**Records excerpted from a collection:**
________________________________________

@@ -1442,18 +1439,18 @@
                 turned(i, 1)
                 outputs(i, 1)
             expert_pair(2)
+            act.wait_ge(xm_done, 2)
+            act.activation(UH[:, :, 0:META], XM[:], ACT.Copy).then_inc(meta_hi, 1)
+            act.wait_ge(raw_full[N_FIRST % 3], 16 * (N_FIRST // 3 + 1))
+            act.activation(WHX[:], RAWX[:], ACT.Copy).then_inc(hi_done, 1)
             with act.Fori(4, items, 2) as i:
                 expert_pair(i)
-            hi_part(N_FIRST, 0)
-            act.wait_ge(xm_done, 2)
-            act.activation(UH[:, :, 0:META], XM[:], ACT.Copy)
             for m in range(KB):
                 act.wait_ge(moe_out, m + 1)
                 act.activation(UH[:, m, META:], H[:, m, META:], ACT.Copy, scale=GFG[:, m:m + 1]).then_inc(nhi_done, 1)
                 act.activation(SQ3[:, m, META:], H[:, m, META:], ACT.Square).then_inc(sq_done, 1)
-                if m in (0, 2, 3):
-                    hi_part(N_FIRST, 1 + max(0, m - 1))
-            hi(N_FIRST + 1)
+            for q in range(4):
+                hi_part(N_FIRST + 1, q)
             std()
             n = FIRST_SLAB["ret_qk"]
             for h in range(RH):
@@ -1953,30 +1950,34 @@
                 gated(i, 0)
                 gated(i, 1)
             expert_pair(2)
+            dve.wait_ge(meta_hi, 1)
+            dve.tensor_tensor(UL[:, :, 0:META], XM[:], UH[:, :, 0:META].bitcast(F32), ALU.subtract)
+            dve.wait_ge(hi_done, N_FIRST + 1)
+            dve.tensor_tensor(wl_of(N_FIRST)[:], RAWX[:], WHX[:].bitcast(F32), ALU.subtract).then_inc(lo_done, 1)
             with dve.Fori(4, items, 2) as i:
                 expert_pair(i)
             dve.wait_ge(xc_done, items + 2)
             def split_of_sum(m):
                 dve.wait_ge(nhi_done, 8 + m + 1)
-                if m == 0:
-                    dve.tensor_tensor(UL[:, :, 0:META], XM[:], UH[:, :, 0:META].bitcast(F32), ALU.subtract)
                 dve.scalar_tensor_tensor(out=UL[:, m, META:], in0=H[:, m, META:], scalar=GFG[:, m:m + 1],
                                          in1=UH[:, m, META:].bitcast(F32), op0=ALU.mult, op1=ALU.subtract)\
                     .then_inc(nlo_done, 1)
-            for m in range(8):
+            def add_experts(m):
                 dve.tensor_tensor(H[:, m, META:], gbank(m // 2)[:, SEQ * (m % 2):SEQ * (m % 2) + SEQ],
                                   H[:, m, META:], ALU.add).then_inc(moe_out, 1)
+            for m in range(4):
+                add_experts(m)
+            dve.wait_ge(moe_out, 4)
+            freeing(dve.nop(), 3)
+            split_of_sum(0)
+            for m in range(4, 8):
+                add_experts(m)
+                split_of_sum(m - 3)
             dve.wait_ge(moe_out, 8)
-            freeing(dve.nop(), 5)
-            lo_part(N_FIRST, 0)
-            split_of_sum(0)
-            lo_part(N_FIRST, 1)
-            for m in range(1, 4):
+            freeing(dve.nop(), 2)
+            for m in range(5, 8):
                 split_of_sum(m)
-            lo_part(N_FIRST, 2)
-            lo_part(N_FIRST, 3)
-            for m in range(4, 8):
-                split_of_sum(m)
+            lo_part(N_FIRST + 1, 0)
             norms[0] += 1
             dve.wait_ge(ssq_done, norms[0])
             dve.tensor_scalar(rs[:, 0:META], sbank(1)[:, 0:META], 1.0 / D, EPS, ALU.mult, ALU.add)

________________________________________

**Assigned task:**
Every line above in which the word "range" occurs needs to be copied.

**Result of this exercise:**
             for m in range(KB):
+            for q in range(4):
             for h in range(RH):
-            for m in range(8):
+            for m in range(4):
+            for m in range(4, 8):
-            for m in range(1, 4):
+            for m in range(5, 8):
-            for m in range(4, 8):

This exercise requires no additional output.